◆ **EXERCISE DESCRIPTION**
From the entries provided below, copy each line that contains the word "shape".

[Opening DATASET ENTRIES section]

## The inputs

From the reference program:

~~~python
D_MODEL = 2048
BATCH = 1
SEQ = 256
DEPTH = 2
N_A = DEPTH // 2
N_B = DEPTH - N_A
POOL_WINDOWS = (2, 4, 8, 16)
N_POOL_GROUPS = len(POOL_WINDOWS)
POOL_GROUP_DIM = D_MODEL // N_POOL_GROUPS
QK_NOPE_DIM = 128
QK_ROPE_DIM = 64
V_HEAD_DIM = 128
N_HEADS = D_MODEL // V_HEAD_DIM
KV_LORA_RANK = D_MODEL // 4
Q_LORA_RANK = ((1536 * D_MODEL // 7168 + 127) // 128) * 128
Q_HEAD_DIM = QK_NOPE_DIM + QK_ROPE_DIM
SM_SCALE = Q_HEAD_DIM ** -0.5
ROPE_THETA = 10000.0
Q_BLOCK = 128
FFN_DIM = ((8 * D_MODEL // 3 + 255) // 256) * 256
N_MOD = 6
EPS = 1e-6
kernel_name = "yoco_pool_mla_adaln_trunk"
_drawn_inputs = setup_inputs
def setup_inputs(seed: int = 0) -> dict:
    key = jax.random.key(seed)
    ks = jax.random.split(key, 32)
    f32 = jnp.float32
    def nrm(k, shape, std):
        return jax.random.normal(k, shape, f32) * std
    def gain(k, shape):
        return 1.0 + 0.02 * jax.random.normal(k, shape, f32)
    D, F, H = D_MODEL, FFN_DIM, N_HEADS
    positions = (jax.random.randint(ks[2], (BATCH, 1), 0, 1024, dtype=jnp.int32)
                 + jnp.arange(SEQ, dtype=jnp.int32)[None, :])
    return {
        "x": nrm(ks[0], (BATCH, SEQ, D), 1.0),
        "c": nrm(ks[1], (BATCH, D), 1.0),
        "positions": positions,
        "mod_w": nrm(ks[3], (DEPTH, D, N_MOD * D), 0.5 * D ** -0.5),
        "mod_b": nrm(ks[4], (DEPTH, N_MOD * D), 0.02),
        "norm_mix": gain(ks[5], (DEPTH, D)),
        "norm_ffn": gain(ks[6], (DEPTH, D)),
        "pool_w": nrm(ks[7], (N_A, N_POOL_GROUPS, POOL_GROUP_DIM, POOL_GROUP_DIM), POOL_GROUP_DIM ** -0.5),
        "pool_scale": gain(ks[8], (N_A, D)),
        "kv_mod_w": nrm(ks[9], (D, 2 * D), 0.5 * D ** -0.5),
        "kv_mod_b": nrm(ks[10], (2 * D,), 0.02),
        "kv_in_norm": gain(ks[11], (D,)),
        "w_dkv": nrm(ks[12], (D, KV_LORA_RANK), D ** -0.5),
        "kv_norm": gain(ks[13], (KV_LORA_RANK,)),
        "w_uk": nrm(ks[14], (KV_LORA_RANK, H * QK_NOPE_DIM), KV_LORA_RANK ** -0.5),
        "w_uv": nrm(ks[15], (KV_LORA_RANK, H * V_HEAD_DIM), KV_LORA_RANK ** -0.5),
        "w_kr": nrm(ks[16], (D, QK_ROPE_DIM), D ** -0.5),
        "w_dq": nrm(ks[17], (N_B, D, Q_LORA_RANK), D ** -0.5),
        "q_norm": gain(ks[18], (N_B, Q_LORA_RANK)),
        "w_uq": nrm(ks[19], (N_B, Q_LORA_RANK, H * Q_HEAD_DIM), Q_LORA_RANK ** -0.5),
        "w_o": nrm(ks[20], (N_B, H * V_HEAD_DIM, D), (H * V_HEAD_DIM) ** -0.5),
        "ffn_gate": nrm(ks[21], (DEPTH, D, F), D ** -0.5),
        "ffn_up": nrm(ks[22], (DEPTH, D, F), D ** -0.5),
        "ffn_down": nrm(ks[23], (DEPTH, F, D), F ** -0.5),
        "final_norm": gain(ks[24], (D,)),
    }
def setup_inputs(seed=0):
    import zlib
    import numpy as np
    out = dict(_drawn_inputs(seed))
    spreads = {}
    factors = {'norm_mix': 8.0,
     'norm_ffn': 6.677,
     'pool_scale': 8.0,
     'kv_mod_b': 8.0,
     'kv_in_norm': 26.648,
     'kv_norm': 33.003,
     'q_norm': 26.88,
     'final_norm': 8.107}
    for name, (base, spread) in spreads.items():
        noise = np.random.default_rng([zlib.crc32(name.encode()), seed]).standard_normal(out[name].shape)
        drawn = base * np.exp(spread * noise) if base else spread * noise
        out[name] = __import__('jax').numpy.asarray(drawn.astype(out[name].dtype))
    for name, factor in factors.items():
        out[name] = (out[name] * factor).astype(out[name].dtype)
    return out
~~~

[Closing DATASET ENTRIES section]

◆ **SOLUTION TO THE EXERCISE**
    def nrm(k, shape, std):
        return jax.random.normal(k, shape, f32) * std
    def gain(k, shape):
        return 1.0 + 0.02 * jax.random.normal(k, shape, f32)
        noise = np.random.default_rng([zlib.crc32(name.encode()), seed]).standard_normal(out[name].shape)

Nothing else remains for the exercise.